### Action item
Your output should be the line with "y_prompt = x_prompt" plus all following lines to the end of the records, exactly as written and nothing more.

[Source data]
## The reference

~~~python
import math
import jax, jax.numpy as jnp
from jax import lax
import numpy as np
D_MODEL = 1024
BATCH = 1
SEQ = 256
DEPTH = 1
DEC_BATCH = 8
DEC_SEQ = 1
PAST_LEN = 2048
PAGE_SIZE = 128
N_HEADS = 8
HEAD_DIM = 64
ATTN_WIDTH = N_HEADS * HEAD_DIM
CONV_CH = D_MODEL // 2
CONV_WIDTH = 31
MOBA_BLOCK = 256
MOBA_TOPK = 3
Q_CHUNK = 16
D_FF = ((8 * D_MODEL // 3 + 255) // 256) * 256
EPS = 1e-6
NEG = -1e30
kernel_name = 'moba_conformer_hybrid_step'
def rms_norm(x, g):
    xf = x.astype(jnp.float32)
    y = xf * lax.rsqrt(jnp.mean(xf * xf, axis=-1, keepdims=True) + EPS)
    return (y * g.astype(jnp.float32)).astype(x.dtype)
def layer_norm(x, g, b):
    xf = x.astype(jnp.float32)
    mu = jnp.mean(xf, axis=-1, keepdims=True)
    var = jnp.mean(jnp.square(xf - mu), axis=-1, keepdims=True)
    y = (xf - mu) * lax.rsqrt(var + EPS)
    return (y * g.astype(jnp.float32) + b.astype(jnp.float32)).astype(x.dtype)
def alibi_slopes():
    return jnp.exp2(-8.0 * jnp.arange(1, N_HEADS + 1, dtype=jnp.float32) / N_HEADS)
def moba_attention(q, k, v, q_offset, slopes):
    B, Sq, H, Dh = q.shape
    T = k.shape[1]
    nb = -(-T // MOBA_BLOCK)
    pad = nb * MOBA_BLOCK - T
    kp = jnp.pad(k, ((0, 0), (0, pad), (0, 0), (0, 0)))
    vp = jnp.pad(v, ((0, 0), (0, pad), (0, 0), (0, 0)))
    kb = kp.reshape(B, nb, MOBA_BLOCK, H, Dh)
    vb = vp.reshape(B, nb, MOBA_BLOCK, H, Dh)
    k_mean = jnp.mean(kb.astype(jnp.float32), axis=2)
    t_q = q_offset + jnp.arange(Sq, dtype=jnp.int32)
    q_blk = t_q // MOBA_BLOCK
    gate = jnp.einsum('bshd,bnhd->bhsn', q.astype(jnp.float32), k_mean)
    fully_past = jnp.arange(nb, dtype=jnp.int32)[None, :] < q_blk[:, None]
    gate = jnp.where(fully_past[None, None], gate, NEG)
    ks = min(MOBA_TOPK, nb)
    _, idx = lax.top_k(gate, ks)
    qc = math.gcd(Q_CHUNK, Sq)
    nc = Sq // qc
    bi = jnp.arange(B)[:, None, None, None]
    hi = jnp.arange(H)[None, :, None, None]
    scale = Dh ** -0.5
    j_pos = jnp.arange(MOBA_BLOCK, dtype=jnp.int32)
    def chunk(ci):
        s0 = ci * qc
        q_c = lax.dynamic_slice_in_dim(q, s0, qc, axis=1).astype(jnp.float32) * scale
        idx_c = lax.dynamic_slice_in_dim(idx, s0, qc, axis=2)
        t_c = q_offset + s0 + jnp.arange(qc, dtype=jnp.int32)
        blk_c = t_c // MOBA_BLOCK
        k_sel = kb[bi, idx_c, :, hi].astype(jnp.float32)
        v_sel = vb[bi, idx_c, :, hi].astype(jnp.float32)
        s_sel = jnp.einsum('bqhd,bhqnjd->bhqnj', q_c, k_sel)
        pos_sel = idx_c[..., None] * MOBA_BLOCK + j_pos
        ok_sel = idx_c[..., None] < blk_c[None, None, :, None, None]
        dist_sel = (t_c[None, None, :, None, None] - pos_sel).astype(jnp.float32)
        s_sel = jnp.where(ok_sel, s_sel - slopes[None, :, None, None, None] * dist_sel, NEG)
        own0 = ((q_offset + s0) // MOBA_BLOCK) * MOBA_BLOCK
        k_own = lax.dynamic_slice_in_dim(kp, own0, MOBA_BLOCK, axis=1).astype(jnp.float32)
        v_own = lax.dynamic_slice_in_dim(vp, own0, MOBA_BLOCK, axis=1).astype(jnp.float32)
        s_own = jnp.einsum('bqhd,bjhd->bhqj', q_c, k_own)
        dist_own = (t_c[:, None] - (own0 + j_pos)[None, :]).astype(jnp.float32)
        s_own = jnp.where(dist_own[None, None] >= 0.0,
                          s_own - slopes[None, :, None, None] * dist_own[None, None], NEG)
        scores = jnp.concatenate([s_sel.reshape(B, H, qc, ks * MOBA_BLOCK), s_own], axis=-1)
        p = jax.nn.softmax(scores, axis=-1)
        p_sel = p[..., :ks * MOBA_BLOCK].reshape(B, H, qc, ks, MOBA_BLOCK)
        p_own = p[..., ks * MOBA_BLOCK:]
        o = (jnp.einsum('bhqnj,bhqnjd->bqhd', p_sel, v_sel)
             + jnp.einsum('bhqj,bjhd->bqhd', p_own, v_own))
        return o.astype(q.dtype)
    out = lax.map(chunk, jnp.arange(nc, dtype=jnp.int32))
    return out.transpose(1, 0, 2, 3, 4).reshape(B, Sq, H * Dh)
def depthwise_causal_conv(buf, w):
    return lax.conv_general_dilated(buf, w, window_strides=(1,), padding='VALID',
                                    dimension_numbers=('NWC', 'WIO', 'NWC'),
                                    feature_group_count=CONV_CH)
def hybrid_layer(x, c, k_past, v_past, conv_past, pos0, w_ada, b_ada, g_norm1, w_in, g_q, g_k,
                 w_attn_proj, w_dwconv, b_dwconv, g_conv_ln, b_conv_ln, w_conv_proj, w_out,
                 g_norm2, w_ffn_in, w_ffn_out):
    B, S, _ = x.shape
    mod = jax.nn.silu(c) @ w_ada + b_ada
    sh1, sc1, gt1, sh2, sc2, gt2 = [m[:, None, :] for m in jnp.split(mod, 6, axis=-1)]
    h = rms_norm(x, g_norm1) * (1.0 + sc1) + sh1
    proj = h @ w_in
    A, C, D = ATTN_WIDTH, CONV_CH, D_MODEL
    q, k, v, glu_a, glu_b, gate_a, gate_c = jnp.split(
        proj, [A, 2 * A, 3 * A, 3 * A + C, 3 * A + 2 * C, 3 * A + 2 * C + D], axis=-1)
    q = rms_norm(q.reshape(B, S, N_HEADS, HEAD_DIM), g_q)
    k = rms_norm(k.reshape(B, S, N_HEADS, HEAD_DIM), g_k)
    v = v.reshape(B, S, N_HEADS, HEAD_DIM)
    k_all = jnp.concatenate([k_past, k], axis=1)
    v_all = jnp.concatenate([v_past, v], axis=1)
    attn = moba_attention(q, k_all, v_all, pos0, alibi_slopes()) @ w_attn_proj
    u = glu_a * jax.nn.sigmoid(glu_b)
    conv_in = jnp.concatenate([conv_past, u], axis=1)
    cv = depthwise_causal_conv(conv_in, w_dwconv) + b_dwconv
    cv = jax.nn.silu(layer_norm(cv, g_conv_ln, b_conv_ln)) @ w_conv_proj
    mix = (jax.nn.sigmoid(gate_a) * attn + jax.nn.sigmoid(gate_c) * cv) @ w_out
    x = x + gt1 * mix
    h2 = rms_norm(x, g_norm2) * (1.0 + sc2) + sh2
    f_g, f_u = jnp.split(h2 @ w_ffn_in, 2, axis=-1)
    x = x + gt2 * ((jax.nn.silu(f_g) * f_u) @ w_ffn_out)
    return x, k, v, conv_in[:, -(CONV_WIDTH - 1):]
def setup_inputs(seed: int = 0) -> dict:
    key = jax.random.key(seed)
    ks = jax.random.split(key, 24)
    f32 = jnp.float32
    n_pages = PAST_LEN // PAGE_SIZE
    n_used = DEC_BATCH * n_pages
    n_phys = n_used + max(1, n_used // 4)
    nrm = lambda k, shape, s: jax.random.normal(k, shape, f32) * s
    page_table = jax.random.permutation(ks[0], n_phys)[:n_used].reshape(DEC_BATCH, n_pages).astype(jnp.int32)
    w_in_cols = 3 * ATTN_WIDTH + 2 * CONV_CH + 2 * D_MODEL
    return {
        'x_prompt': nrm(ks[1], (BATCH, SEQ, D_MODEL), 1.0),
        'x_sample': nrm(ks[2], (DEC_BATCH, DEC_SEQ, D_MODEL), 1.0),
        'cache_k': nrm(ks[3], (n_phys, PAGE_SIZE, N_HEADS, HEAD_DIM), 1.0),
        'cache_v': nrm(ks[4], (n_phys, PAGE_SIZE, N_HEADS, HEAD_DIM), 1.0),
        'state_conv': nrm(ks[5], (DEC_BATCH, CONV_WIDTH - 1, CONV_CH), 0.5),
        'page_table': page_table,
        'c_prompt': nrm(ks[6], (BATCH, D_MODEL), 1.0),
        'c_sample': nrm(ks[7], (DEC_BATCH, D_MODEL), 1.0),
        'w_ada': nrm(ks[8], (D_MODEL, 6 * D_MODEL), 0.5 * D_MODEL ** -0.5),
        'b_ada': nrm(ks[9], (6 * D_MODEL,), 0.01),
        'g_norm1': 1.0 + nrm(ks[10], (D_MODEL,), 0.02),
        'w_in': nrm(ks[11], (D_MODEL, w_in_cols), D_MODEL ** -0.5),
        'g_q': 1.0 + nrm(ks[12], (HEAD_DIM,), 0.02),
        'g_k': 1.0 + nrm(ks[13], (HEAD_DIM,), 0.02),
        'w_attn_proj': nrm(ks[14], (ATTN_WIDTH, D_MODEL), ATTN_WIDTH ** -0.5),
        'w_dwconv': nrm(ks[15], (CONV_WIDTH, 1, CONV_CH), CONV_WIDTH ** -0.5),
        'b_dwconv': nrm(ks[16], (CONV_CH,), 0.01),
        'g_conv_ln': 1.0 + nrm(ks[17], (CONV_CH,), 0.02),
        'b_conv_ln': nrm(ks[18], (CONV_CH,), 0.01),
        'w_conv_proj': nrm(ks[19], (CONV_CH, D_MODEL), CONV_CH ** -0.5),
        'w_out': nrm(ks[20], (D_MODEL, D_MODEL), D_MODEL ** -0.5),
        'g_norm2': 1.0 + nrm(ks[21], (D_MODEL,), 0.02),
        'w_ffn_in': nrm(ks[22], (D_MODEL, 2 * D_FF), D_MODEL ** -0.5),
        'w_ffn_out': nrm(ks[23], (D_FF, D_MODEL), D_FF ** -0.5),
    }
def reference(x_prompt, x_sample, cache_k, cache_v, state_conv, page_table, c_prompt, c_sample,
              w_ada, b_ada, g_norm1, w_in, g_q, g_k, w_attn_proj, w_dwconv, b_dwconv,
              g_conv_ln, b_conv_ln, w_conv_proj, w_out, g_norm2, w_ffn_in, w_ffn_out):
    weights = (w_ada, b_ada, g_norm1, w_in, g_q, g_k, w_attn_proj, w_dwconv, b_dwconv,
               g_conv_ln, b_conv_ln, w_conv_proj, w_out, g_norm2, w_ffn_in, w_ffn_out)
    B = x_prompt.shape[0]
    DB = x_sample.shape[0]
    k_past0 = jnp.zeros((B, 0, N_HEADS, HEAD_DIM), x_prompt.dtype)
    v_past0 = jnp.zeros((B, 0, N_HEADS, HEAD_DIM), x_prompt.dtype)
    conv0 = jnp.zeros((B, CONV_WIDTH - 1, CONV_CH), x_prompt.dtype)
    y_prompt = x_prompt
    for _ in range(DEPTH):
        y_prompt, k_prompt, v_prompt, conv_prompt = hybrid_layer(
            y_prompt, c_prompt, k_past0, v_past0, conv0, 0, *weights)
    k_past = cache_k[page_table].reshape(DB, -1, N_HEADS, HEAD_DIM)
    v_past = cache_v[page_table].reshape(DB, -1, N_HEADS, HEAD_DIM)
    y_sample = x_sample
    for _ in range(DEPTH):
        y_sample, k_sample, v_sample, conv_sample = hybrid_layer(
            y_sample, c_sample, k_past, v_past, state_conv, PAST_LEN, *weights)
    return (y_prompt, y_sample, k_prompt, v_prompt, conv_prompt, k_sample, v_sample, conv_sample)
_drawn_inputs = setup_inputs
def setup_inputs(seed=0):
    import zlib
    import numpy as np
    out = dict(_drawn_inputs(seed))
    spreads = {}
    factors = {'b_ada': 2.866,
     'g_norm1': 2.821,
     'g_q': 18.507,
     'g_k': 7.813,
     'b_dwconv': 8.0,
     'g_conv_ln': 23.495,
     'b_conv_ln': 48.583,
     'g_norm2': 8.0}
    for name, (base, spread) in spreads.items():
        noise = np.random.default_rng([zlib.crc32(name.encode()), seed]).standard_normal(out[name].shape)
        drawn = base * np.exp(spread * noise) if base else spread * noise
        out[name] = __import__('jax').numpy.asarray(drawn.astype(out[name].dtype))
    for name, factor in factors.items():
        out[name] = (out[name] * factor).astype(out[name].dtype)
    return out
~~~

### Response for this exercise
    y_prompt = x_prompt
    for _ in range(DEPTH):
        y_prompt, k_prompt, v_prompt, conv_prompt = hybrid_layer(
            y_prompt, c_prompt, k_past0, v_past0, conv0, 0, *weights)
    k_past = cache_k[page_table].reshape(DB, -1, N_HEADS, HEAD_DIM)
    v_past = cache_v[page_table].reshape(DB, -1, N_HEADS, HEAD_DIM)
    y_sample = x_sample
    for _ in range(DEPTH):
        y_sample, k_sample, v_sample, conv_sample = hybrid_layer(
            y_sample, c_sample, k_past, v_past, state_conv, PAST_LEN, *weights)
    return (y_prompt, y_sample, k_prompt, v_prompt, conv_prompt, k_sample, v_sample, conv_sample)
_drawn_inputs = setup_inputs
def setup_inputs(seed=0):
    import zlib
    import numpy as np
    out = dict(_drawn_inputs(seed))
    spreads = {}
    factors = {'b_ada': 2.866,
     'g_norm1': 2.821,
     'g_q': 18.507,
     'g_k': 7.813,
     'b_dwconv': 8.0,
     'g_conv_ln': 23.495,
     'b_conv_ln': 48.583,
     'g_norm2': 8.0}
    for name, (base, spread) in spreads.items():
        noise = np.random.default_rng([zlib.crc32(name.encode()), seed]).standard_normal(out[name].shape)
        drawn = base * np.exp(spread * noise) if base else spread * noise
        out[name] = __import__('jax').numpy.asarray(drawn.astype(out[name].dtype))
    for name, factor in factors.items():
        out[name] = (out[name] * factor).astype(out[name].dtype)
    return out
~~~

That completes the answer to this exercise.